TASK DETAILS:
Write out all of the entries, matching the original exactly.

EXTRACTED INFORMATION Start Marker

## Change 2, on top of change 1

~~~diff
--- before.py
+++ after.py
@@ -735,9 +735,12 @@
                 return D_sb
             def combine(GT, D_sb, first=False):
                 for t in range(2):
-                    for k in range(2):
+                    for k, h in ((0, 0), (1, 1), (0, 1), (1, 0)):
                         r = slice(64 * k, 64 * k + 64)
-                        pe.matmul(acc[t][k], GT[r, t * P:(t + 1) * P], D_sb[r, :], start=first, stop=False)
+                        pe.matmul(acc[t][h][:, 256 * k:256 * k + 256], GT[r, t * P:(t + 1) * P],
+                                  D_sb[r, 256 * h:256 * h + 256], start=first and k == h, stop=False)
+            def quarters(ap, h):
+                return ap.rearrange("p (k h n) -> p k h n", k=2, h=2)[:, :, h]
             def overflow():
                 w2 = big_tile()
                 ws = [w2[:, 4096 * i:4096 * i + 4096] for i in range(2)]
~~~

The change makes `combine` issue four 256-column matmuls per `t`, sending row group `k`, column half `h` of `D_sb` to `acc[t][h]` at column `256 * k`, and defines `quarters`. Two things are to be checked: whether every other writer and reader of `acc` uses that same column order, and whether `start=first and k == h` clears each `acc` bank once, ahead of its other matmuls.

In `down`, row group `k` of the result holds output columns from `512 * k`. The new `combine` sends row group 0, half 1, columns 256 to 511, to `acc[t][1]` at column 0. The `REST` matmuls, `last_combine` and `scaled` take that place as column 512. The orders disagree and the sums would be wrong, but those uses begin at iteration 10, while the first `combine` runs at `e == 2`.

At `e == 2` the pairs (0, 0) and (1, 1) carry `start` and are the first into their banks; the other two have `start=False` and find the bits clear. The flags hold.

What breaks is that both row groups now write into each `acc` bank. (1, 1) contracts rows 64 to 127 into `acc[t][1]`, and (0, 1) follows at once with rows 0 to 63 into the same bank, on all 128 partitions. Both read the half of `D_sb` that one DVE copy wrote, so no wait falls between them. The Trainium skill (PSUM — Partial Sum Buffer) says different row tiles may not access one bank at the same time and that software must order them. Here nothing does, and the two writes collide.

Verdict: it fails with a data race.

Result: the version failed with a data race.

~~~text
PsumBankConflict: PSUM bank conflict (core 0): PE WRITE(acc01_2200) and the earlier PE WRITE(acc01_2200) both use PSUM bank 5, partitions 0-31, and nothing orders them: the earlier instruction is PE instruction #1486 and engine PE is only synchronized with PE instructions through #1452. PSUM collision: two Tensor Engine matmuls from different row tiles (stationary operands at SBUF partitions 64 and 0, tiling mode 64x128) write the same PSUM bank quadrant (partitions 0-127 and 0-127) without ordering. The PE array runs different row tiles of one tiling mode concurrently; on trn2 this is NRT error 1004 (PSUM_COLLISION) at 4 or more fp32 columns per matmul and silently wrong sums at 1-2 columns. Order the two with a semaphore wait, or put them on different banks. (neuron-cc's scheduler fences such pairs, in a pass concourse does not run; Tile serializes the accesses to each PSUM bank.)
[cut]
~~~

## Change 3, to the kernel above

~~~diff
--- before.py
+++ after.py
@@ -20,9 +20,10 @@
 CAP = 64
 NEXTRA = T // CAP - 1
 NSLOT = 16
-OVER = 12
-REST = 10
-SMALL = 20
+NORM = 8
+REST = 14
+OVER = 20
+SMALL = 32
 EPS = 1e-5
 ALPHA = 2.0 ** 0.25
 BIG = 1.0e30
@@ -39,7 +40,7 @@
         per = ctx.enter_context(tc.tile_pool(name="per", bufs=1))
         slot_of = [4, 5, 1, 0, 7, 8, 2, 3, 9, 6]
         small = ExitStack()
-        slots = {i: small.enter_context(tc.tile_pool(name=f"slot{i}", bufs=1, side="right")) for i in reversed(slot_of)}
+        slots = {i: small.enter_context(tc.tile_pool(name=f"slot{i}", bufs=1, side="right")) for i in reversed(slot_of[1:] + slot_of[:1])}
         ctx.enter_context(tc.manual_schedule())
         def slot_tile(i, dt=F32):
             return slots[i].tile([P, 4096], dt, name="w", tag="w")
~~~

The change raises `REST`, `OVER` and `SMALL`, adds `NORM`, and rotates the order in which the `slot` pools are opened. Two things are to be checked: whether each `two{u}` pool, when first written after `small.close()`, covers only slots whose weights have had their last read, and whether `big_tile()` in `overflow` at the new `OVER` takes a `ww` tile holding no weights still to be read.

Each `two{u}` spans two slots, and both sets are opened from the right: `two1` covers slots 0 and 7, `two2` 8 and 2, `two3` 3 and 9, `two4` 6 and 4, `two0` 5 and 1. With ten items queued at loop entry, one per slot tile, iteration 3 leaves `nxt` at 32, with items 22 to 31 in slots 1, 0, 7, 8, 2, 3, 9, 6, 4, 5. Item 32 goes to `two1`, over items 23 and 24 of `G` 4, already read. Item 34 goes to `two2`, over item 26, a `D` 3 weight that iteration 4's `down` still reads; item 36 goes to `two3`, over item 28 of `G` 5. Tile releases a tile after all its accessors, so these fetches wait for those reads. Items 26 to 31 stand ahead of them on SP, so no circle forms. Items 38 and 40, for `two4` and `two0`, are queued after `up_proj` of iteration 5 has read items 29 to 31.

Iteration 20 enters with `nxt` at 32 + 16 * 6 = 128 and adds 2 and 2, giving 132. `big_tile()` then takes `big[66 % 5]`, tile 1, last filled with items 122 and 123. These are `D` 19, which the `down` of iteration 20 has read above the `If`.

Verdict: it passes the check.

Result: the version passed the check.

EXTRACTED INFORMATION End Marker

SOLUTION FOR THIS PROBLEM:
## Change 2, on top of change 1

~~~diff
--- before.py
+++ after.py
@@ -735,9 +735,12 @@
                 return D_sb
             def combine(GT, D_sb, first=False):
                 for t in range(2):
-                    for k in range(2):
+                    for k, h in ((0, 0), (1, 1), (0, 1), (1, 0)):
                         r = slice(64 * k, 64 * k + 64)
-                        pe.matmul(acc[t][k], GT[r, t * P:(t + 1) * P], D_sb[r, :], start=first, stop=False)
+                        pe.matmul(acc[t][h][:, 256 * k:256 * k + 256], GT[r, t * P:(t + 1) * P],
+                                  D_sb[r, 256 * h:256 * h + 256], start=first and k == h, stop=False)
+            def quarters(ap, h):
+                return ap.rearrange("p (k h n) -> p k h n", k=2, h=2)[:, :, h]
             def overflow():
                 w2 = big_tile()
                 ws = [w2[:, 4096 * i:4096 * i + 4096] for i in range(2)]
~~~

The change makes `combine` issue four 256-column matmuls per `t`, sending row group `k`, column half `h` of `D_sb` to `acc[t][h]` at column `256 * k`, and defines `quarters`. Two things are to be checked: whether every other writer and reader of `acc` uses that same column order, and whether `start=first and k == h` clears each `acc` bank once, ahead of its other matmuls.

In `down`, row group `k` of the result holds output columns from `512 * k`. The new `combine` sends row group 0, half 1, columns 256 to 511, to `acc[t][1]` at column 0. The `REST` matmuls, `last_combine` and `scaled` take that place as column 512. The orders disagree and the sums would be wrong, but those uses begin at iteration 10, while the first `combine` runs at `e == 2`.

At `e == 2` the pairs (0, 0) and (1, 1) carry `start` and are the first into their banks; the other two have `start=False` and find the bits clear. The flags hold.

What breaks is that both row groups now write into each `acc` bank. (1, 1) contracts rows 64 to 127 into `acc[t][1]`, and (0, 1) follows at once with rows 0 to 63 into the same bank, on all 128 partitions. Both read the half of `D_sb` that one DVE copy wrote, so no wait falls between them. The Trainium skill (PSUM — Partial Sum Buffer) says different row tiles may not access one bank at the same time and that software must order them. Here nothing does, and the two writes collide.

Verdict: it fails with a data race.

Result: the version failed with a data race.

~~~text
PsumBankConflict: PSUM bank conflict (core 0): PE WRITE(acc01_2200) and the earlier PE WRITE(acc01_2200) both use PSUM bank 5, partitions 0-31, and nothing orders them: the earlier instruction is PE instruction #1486 and engine PE is only synchronized with PE instructions through #1452. PSUM collision: two Tensor Engine matmuls from different row tiles (stationary operands at SBUF partitions 64 and 0, tiling mode 64x128) write the same PSUM bank quadrant (partitions 0-127 and 0-127) without ordering. The PE array runs different row tiles of one tiling mode concurrently; on trn2 this is NRT error 1004 (PSUM_COLLISION) at 4 or more fp32 columns per matmul and silently wrong sums at 1-2 columns. Order the two with a semaphore wait, or put them on different banks. (neuron-cc's scheduler fences such pairs, in a pass concourse does not run; Tile serializes the accesses to each PSUM bank.)
[cut]
~~~

## Change 3, to the kernel above

~~~diff
--- before.py
+++ after.py
@@ -20,9 +20,10 @@
 CAP = 64
 NEXTRA = T // CAP - 1
 NSLOT = 16
-OVER = 12
-REST = 10
-SMALL = 20
+NORM = 8
+REST = 14
+OVER = 20
+SMALL = 32
 EPS = 1e-5
 ALPHA = 2.0 ** 0.25
 BIG = 1.0e30
@@ -39,7 +40,7 @@
         per = ctx.enter_context(tc.tile_pool(name="per", bufs=1))
         slot_of = [4, 5, 1, 0, 7, 8, 2, 3, 9, 6]
         small = ExitStack()
-        slots = {i: small.enter_context(tc.tile_pool(name=f"slot{i}", bufs=1, side="right")) for i in reversed(slot_of)}
+        slots = {i: small.enter_context(tc.tile_pool(name=f"slot{i}", bufs=1, side="right")) for i in reversed(slot_of[1:] + slot_of[:1])}
         ctx.enter_context(tc.manual_schedule())
         def slot_tile(i, dt=F32):
             return slots[i].tile([P, 4096], dt, name="w", tag="w")
~~~

The change raises `REST`, `OVER` and `SMALL`, adds `NORM`, and rotates the order in which the `slot` pools are opened. Two things are to be checked: whether each `two{u}` pool, when first written after `small.close()`, covers only slots whose weights have had their last read, and whether `big_tile()` in `overflow` at the new `OVER` takes a `ww` tile holding no weights still to be read.

Each `two{u}` spans two slots, and both sets are opened from the right: `two1` covers slots 0 and 7, `two2` 8 and 2, `two3` 3 and 9, `two4` 6 and 4, `two0` 5 and 1. With ten items queued at loop entry, one per slot tile, iteration 3 leaves `nxt` at 32, with items 22 to 31 in slots 1, 0, 7, 8, 2, 3, 9, 6, 4, 5. Item 32 goes to `two1`, over items 23 and 24 of `G` 4, already read. Item 34 goes to `two2`, over item 26, a `D` 3 weight that iteration 4's `down` still reads; item 36 goes to `two3`, over item 28 of `G` 5. Tile releases a tile after all its accessors, so these fetches wait for those reads. Items 26 to 31 stand ahead of them on SP, so no circle forms. Items 38 and 40, for `two4` and `two0`, are queued after `up_proj` of iteration 5 has read items 29 to 31.

Iteration 20 enters with `nxt` at 32 + 16 * 6 = 128 and adds 2 and 2, giving 132. `big_tile()` then takes `big[66 % 5]`, tile 1, last filled with items 122 and 123. These are `D` 19, which the `down` of iteration 20 has read above the `If`.

Verdict: it passes the check.

Result: the version passed the check.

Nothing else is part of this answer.